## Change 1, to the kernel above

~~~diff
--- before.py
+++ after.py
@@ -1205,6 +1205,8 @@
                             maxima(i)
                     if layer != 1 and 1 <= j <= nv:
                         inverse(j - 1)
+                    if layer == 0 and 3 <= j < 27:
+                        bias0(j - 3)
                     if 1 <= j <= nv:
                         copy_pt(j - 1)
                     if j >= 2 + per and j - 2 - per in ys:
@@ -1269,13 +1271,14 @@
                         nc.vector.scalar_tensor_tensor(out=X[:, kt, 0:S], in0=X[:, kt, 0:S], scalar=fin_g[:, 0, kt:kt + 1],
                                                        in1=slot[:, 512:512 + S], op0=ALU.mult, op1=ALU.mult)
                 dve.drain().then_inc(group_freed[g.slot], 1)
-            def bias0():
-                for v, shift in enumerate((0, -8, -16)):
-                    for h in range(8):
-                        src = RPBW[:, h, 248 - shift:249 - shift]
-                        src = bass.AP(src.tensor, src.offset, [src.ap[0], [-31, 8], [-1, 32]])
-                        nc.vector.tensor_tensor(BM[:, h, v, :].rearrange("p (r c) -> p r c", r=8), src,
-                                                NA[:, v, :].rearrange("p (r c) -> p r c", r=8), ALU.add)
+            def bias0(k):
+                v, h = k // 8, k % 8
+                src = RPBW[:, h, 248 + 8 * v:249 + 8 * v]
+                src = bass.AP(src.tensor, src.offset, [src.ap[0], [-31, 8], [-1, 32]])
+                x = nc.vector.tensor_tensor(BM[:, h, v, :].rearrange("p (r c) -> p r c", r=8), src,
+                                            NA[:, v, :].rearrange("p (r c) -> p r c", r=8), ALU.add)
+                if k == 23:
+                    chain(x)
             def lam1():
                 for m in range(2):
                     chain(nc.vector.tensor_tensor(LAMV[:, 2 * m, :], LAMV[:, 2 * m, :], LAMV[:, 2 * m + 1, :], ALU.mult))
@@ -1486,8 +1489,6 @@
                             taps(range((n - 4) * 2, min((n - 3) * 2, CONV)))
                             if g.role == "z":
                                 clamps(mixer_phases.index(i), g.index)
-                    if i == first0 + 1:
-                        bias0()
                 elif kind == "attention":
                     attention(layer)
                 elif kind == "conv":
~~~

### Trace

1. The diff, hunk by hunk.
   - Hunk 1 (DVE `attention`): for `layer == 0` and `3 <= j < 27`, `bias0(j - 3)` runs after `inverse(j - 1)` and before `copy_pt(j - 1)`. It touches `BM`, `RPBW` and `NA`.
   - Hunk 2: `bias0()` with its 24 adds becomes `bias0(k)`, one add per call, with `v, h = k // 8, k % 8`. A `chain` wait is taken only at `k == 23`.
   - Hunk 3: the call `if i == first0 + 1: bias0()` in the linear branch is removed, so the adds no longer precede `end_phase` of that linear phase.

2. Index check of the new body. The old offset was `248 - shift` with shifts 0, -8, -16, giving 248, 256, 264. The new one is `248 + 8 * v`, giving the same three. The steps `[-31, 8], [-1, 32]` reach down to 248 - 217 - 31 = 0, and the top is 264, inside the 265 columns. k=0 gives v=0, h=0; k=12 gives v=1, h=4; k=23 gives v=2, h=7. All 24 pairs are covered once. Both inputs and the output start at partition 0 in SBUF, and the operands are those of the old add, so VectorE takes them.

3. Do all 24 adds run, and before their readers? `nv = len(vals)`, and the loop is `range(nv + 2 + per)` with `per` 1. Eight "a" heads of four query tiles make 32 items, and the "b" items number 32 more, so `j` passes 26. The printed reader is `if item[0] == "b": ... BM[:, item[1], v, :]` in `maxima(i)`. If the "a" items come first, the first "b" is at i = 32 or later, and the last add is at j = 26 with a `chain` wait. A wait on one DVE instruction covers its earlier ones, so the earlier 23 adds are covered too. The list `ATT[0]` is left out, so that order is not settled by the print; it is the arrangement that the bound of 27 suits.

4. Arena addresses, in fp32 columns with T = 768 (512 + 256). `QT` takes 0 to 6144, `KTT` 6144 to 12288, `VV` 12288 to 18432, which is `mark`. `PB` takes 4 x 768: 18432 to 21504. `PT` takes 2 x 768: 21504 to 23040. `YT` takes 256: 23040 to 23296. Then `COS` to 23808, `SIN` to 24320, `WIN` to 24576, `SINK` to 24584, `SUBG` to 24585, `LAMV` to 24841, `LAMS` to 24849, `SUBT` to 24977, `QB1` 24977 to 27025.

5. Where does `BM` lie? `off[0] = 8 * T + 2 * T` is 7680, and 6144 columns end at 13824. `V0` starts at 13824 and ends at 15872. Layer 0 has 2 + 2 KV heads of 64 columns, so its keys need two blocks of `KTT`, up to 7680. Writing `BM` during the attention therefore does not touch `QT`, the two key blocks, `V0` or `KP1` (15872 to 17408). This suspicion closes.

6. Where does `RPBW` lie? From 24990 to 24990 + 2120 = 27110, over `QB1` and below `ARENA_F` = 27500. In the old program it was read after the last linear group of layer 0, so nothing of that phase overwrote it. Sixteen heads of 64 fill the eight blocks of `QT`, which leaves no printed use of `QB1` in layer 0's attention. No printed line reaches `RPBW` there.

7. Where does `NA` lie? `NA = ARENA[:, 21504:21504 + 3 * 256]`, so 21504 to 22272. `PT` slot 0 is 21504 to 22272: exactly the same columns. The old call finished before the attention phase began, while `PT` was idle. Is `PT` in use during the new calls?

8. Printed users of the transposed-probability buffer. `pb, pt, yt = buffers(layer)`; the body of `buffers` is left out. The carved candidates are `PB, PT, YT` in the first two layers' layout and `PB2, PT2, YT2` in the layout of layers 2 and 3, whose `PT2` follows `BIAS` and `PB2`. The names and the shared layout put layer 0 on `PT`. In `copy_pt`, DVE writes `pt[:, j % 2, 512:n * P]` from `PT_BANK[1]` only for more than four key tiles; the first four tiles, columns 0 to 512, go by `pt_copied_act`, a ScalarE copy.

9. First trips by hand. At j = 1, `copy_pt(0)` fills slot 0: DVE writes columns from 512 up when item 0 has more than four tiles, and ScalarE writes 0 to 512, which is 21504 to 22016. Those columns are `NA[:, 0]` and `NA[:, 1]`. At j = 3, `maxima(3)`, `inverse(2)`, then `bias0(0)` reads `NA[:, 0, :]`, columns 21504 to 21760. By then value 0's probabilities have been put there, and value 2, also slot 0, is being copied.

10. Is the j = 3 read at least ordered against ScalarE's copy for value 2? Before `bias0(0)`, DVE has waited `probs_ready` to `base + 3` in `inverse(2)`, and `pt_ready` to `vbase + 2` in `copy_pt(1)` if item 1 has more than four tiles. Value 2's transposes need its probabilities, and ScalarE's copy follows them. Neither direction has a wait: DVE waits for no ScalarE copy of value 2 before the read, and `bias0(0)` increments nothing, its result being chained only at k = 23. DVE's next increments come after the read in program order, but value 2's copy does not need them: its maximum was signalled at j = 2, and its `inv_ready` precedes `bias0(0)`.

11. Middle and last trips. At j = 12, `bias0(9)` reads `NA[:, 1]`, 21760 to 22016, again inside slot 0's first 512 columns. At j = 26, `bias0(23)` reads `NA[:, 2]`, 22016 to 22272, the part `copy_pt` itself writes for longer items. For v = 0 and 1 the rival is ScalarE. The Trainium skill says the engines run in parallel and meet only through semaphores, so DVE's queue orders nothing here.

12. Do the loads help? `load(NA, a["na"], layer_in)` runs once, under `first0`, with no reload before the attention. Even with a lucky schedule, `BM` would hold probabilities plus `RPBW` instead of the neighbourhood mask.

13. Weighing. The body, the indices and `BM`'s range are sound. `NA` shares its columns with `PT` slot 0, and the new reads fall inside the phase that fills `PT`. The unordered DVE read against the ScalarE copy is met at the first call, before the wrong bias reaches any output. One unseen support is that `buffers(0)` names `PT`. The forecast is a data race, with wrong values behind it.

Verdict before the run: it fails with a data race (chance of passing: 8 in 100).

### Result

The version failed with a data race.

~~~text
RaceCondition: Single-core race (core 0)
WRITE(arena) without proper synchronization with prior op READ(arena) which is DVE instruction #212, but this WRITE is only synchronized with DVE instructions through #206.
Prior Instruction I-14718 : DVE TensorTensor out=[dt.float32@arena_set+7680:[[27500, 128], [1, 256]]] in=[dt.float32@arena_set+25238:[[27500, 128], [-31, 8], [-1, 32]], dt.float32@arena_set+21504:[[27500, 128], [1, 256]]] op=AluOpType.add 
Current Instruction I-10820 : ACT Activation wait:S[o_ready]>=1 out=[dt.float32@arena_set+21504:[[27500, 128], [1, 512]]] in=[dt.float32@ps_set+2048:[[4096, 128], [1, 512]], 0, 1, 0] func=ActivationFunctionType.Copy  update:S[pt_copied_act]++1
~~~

---

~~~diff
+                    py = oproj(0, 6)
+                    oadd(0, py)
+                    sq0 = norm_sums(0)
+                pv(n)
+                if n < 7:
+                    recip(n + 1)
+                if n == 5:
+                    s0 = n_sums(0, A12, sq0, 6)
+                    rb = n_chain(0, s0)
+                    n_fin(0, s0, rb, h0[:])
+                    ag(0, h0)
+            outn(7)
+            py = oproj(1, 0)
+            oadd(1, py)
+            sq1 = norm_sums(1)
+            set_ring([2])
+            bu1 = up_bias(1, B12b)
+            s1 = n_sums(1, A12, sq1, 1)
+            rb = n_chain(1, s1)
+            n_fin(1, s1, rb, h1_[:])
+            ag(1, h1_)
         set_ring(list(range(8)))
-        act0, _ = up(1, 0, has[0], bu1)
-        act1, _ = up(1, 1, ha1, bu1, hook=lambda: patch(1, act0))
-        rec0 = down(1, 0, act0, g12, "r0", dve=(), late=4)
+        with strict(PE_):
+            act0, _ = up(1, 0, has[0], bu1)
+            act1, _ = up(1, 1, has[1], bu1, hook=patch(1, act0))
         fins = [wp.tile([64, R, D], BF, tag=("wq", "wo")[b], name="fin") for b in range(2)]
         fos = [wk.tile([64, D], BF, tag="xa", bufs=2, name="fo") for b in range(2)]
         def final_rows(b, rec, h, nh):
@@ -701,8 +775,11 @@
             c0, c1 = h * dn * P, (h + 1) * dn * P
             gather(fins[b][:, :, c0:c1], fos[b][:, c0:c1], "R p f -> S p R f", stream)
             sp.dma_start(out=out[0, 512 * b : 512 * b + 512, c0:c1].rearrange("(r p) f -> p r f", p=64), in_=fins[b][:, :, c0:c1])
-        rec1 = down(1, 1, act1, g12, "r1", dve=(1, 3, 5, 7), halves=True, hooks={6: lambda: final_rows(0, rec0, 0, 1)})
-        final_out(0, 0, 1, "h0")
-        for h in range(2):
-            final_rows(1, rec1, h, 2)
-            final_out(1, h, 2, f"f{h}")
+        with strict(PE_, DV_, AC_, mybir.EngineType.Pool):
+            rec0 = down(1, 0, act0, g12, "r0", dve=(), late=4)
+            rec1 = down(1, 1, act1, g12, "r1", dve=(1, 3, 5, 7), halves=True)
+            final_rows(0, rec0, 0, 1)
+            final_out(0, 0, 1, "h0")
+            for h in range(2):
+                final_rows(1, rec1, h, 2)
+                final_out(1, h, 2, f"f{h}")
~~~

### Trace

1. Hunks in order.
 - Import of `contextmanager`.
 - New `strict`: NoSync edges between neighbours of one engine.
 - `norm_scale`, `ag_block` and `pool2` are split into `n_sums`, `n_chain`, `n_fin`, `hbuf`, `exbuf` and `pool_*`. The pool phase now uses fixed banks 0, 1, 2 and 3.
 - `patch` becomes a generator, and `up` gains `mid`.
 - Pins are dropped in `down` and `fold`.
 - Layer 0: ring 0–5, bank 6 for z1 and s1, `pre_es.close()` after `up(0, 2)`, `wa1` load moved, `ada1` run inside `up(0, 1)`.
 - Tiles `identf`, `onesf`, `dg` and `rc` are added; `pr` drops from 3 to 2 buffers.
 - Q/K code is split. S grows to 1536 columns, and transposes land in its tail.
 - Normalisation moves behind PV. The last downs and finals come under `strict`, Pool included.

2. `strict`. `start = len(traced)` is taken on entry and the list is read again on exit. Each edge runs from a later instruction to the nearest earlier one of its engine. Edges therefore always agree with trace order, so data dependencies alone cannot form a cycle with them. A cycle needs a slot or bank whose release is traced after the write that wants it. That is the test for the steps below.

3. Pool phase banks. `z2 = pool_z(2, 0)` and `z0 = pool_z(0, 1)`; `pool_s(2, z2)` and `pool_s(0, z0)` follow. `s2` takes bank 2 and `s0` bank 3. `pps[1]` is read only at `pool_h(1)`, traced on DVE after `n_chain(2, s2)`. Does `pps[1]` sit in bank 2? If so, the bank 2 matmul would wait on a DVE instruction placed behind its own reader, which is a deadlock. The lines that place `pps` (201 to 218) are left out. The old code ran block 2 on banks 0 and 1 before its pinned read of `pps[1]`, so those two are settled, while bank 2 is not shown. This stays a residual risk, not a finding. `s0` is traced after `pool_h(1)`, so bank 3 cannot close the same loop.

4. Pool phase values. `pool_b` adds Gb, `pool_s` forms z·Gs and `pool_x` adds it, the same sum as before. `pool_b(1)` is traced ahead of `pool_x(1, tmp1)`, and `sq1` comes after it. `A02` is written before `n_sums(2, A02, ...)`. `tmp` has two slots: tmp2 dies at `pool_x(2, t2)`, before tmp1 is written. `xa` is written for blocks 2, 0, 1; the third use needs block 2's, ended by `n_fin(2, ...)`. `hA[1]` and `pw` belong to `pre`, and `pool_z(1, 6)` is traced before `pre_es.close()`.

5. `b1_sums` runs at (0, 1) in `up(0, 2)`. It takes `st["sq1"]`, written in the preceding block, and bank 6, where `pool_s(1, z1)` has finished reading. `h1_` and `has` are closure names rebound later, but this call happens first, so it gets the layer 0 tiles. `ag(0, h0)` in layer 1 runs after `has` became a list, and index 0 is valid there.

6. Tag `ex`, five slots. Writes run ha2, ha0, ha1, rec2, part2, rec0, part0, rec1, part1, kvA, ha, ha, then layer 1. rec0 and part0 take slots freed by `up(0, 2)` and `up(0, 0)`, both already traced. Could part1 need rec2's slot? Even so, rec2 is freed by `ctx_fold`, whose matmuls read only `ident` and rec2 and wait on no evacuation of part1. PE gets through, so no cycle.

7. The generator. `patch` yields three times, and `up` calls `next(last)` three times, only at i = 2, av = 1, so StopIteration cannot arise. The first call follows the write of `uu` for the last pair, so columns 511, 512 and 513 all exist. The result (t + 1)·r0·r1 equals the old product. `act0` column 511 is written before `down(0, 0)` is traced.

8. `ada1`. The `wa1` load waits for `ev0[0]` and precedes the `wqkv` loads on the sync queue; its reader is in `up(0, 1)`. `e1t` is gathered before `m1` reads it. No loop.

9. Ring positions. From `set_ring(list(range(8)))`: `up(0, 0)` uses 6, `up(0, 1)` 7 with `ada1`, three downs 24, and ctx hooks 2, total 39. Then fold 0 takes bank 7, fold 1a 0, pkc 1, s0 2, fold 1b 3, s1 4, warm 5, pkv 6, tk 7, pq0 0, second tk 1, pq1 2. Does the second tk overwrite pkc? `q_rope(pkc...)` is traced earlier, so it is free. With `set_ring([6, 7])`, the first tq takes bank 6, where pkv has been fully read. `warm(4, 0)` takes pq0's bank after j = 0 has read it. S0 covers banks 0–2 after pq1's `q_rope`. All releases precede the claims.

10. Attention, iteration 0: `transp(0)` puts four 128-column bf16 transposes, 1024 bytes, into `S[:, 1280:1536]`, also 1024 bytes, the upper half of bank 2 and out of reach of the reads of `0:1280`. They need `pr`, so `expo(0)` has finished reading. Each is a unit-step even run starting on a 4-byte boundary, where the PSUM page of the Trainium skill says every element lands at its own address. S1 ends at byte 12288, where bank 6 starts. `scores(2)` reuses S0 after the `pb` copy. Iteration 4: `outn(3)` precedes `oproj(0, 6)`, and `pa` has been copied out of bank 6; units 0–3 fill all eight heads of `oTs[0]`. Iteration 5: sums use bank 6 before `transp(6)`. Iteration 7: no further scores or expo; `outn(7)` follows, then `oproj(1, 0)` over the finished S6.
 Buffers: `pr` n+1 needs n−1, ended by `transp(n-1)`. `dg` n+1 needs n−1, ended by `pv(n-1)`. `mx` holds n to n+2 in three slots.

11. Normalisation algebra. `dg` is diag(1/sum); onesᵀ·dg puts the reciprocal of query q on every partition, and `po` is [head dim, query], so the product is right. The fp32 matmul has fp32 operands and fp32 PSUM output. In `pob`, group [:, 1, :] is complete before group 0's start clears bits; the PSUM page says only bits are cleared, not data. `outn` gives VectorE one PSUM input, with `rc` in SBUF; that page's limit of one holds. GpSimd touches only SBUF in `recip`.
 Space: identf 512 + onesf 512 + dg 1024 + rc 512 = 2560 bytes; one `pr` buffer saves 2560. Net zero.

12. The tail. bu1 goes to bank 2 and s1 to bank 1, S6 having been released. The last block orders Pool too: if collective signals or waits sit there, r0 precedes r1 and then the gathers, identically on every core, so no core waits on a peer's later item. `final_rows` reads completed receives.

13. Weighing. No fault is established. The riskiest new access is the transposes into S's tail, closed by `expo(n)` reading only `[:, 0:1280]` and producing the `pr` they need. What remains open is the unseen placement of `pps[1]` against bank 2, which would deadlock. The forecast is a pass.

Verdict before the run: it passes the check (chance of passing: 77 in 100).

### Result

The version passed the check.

YOUR OBJECTIVE: Return every line from the material that contains the word "deadlock".

OUTPUT FOR THIS TASK:
3. Pool phase banks. `z2 = pool_z(2, 0)` and `z0 = pool_z(0, 1)`; `pool_s(2, z2)` and `pool_s(0, z0)` follow. `s2` takes bank 2 and `s0` bank 3. `pps[1]` is read only at `pool_h(1)`, traced on DVE after `n_chain(2, s2)`. Does `pps[1]` sit in bank 2? If so, the bank 2 matmul would wait on a DVE instruction placed behind its own reader, which is a deadlock. The lines that place `pps` (201 to 218) are left out. The old code ran block 2 on banks 0 and 1 before its pinned read of `pps[1]`, so those two are settled, while bank 2 is not shown. This stays a residual risk, not a finding. `s0` is traced after `pool_h(1)`, so bank 3 cannot close the same loop.
13. Weighing. No fault is established. The riskiest new access is the transposes into S's tail, closed by `expo(n)` reading only `[:, 0:1280]` and producing the `pr` they need. What remains open is the unseen placement of `pps[1]` against bank 2, which would deadlock. The forecast is a pass.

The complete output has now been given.